Search the listing below for the line containing "Where an engine". From there through the line containing "- With the loop's", transcribe every line exactly, both ends included.

* [Information shown]
►
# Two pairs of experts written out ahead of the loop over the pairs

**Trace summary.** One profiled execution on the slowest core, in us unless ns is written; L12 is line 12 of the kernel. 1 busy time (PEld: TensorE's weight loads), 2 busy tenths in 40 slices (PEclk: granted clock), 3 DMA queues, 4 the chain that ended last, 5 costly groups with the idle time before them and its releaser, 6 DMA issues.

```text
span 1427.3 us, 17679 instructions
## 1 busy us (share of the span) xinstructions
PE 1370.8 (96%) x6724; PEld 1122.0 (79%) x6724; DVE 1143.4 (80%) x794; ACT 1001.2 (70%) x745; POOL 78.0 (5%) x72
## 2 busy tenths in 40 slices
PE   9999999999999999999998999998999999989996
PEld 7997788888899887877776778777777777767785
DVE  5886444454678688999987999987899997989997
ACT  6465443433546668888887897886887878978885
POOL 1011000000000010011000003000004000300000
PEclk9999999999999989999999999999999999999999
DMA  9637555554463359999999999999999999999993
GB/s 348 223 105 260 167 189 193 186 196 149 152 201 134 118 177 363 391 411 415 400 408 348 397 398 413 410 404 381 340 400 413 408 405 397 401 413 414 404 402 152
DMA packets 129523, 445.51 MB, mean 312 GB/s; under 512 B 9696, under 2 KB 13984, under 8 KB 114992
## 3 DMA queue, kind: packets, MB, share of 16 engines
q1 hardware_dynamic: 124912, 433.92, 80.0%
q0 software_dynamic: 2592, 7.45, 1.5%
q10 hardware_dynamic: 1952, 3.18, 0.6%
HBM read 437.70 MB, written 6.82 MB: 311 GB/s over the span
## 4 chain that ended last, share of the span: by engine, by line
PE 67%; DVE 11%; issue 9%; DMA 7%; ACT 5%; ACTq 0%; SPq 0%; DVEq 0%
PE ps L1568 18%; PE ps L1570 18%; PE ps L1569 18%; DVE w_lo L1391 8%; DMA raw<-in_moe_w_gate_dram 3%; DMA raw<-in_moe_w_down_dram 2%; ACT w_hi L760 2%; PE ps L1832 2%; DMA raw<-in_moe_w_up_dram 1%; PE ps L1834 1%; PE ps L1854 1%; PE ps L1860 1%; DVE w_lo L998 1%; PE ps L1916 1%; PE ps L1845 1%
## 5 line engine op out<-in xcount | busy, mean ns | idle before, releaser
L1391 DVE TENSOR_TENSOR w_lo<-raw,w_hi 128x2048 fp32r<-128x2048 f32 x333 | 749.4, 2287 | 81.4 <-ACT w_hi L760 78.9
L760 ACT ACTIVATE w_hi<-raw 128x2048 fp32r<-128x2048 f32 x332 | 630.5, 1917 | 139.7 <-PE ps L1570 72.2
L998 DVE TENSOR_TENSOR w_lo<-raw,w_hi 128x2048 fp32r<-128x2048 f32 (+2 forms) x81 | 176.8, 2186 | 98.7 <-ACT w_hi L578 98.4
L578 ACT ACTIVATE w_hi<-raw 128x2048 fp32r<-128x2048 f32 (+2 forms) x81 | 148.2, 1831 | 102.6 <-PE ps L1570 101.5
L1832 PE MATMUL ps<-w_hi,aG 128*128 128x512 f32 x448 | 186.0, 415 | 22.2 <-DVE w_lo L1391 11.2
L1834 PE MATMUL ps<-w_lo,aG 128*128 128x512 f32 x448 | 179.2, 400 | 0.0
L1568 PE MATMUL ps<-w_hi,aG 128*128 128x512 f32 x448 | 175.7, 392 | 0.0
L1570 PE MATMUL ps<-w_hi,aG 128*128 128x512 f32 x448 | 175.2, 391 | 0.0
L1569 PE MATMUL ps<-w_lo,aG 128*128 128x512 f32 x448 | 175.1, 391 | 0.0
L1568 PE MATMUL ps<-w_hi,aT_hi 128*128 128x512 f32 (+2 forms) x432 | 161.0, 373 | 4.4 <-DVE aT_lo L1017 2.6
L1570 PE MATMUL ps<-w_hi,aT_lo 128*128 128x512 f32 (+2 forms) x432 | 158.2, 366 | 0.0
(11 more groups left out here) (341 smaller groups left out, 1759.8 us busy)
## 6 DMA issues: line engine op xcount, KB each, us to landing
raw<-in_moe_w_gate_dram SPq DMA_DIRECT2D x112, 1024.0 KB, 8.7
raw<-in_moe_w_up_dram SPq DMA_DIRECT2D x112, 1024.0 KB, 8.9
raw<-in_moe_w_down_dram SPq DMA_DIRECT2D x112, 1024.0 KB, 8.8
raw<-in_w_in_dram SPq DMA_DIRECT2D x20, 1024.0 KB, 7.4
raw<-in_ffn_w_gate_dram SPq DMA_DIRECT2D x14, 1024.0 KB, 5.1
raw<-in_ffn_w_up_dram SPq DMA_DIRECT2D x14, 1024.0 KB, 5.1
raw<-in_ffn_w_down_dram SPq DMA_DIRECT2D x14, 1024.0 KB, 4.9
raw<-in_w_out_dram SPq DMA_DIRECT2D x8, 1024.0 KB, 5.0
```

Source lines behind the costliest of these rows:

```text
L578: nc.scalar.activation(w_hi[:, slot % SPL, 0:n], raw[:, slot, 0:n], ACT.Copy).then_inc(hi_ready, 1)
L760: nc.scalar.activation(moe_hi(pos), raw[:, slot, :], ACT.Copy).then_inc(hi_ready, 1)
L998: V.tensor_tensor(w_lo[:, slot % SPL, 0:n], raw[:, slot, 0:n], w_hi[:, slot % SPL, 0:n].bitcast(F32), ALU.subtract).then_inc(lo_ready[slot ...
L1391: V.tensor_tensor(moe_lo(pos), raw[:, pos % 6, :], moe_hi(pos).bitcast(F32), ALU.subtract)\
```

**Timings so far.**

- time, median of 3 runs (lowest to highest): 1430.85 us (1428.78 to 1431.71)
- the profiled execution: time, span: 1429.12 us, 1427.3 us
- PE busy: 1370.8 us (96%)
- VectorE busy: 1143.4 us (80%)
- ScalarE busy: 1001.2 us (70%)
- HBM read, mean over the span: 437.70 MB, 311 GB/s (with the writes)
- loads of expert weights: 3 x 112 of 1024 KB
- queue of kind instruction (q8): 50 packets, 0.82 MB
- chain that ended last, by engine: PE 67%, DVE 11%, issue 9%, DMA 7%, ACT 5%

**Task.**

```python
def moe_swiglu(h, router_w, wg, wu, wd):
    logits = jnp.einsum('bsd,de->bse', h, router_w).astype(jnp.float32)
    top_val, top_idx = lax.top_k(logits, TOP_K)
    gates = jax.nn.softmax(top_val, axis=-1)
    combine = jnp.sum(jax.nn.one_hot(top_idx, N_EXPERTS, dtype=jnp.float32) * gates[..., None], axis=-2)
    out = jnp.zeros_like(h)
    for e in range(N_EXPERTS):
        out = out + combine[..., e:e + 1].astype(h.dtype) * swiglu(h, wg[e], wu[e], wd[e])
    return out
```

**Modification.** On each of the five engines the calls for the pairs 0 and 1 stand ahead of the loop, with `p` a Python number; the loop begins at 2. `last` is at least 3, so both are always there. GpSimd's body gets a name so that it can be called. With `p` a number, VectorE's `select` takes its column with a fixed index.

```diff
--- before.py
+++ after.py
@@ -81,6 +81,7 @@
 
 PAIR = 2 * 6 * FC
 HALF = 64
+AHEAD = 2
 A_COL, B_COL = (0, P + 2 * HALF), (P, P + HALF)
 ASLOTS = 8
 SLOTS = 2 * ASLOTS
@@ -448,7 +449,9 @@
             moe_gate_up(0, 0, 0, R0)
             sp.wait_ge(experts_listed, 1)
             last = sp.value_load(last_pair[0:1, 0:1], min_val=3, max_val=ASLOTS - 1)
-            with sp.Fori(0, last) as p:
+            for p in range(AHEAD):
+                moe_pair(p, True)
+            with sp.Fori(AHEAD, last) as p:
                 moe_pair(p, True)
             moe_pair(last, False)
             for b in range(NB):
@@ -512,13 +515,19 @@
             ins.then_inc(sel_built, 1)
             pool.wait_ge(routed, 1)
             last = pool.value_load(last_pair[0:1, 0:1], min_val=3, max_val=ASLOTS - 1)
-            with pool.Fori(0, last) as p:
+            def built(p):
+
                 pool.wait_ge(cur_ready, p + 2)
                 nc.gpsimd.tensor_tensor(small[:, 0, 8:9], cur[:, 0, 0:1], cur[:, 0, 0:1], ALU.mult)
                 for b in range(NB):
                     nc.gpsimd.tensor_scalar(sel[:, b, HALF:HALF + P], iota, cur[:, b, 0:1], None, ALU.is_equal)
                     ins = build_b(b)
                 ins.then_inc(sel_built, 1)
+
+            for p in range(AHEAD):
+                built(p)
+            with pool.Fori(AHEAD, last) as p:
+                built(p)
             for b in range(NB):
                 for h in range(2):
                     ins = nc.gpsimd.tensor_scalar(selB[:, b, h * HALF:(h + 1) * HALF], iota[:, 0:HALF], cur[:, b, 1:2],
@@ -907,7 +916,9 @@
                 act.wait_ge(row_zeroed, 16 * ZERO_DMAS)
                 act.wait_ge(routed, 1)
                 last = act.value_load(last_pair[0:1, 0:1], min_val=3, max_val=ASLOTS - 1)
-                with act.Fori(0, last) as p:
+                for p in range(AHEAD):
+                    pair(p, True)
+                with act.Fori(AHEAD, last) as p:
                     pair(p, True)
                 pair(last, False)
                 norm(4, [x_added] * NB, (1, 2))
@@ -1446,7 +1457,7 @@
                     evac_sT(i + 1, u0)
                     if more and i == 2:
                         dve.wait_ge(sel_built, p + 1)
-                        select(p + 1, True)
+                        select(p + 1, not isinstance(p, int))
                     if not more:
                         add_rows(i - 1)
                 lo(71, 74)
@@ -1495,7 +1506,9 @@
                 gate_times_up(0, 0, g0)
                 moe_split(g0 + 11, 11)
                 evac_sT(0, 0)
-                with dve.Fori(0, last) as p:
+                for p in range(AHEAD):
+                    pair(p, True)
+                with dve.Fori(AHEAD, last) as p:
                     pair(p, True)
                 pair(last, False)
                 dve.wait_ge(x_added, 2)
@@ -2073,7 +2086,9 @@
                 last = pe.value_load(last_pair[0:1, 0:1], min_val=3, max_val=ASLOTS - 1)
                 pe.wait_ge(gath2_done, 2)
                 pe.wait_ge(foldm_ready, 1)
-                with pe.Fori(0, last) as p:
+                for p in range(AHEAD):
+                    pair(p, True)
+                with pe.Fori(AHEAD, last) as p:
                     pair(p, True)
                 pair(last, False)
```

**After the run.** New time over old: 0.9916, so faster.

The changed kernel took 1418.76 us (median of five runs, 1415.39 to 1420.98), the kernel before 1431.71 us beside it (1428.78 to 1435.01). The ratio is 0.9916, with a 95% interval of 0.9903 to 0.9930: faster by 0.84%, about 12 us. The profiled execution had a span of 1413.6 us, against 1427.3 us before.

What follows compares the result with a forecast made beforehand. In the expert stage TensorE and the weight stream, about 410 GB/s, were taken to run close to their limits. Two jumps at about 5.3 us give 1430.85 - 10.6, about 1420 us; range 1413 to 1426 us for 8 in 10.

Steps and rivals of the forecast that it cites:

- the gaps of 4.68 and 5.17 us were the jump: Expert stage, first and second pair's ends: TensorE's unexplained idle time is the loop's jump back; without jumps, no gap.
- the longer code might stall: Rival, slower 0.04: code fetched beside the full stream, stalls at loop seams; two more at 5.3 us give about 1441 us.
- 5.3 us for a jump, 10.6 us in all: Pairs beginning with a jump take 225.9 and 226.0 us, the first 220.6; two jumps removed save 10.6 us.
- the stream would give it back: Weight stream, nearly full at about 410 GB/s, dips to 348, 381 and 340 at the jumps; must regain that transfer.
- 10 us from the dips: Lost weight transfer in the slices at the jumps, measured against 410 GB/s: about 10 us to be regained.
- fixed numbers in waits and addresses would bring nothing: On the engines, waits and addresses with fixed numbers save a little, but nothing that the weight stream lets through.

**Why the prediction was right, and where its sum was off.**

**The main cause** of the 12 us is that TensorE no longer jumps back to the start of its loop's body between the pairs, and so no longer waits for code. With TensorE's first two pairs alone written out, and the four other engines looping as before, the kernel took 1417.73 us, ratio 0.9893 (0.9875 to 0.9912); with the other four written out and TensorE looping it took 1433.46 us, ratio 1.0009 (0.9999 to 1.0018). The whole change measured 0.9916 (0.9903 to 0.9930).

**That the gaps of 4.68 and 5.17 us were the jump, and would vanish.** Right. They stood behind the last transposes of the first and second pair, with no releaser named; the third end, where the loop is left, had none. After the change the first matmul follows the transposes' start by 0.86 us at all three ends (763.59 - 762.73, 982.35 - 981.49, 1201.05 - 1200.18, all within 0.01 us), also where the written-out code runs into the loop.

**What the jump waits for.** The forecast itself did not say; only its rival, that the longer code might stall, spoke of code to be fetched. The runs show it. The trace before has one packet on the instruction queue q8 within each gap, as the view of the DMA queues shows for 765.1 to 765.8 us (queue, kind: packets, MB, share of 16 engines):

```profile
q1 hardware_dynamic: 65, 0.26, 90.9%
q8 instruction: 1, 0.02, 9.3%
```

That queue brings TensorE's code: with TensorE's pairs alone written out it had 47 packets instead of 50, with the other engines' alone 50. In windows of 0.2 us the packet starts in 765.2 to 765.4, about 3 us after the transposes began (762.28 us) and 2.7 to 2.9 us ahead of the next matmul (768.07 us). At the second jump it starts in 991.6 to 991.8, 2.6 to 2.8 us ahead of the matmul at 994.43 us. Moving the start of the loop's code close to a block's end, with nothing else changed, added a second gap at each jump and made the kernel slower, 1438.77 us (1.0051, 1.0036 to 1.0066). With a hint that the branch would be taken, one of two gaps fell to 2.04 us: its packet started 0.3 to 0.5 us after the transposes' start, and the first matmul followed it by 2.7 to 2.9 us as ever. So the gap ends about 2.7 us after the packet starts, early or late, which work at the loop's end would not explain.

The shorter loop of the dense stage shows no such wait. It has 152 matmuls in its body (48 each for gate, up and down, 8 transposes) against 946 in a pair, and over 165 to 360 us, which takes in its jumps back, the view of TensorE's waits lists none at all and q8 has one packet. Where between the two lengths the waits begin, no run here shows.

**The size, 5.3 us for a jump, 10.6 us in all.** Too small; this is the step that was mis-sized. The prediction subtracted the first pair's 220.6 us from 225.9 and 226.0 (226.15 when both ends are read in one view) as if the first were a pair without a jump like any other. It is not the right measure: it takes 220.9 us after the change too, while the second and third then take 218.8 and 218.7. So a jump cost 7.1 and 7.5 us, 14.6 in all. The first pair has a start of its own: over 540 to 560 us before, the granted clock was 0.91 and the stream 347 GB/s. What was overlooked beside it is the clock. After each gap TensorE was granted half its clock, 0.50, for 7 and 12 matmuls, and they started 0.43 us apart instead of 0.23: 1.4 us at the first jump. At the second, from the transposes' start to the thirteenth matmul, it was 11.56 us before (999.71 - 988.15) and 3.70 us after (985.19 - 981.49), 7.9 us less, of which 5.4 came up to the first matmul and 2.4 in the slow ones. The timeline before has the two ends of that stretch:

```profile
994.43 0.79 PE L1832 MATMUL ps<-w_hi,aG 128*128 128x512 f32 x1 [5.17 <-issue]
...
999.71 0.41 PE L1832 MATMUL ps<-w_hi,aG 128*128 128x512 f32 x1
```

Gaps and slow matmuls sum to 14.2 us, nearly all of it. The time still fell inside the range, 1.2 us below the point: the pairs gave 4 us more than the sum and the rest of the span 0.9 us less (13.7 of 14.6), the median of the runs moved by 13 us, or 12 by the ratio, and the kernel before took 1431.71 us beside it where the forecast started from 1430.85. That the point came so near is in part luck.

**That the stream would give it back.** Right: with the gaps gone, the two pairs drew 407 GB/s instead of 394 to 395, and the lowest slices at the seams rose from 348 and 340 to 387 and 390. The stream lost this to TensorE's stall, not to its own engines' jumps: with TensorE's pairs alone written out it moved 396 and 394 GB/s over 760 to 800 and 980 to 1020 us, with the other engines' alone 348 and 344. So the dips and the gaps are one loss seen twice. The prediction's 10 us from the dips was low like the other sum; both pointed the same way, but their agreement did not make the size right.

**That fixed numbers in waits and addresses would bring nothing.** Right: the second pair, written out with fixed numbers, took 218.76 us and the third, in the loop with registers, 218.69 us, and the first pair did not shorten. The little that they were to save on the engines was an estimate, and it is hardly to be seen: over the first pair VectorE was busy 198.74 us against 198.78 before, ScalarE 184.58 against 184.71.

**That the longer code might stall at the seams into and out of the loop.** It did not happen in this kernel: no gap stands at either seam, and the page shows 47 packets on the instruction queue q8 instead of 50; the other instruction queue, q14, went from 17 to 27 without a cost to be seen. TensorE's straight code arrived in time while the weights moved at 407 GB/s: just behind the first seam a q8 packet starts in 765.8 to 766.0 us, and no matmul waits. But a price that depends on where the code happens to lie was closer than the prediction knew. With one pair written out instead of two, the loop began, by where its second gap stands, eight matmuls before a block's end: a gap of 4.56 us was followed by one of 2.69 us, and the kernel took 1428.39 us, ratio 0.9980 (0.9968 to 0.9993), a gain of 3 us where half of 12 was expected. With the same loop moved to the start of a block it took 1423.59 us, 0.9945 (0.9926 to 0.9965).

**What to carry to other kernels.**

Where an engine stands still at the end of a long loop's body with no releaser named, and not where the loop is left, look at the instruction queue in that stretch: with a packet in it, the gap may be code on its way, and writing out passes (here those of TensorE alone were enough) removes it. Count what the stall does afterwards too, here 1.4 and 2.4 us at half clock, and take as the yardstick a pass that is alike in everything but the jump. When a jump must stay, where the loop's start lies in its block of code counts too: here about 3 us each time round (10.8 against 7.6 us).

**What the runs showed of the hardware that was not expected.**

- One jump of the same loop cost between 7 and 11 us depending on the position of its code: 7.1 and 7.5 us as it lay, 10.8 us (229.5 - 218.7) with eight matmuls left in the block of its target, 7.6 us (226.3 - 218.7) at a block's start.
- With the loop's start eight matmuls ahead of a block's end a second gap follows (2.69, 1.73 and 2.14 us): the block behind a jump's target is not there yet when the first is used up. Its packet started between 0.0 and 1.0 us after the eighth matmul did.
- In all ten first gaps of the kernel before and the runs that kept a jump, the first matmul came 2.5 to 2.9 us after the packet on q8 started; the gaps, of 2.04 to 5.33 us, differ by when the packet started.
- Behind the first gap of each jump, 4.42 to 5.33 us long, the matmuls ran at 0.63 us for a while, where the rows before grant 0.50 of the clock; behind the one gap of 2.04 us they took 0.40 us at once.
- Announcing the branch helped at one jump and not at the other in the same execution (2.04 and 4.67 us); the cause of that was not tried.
◄
* [Solution to this task]
Where an engine stands still at the end of a long loop's body with no releaser named, and not where the loop is left, look at the instruction queue in that stretch: with a packet in it, the gap may be code on its way, and writing out passes (here those of TensorE alone were enough) removes it. Count what the stall does afterwards too, here 1.4 and 2.4 us at half clock, and take as the yardstick a pass that is alike in everything but the jump. When a jump must stay, where the loop's start lies in its block of code counts too: here about 3 us each time round (10.8 against 7.6 us).

**What the runs showed of the hardware that was not expected.**

- One jump of the same loop cost between 7 and 11 us depending on the position of its code: 7.1 and 7.5 us as it lay, 10.8 us (229.5 - 218.7) with eight matmuls left in the block of its target, 7.6 us (226.3 - 218.7) at a block's start.
- With the loop's start eight matmuls ahead of a block's end a second gap follows (2.69, 1.73 and 2.14 us): the block behind a jump's target is not there yet when the first is used up. Its packet started between 0.0 and 1.0 us after the eighth matmul did.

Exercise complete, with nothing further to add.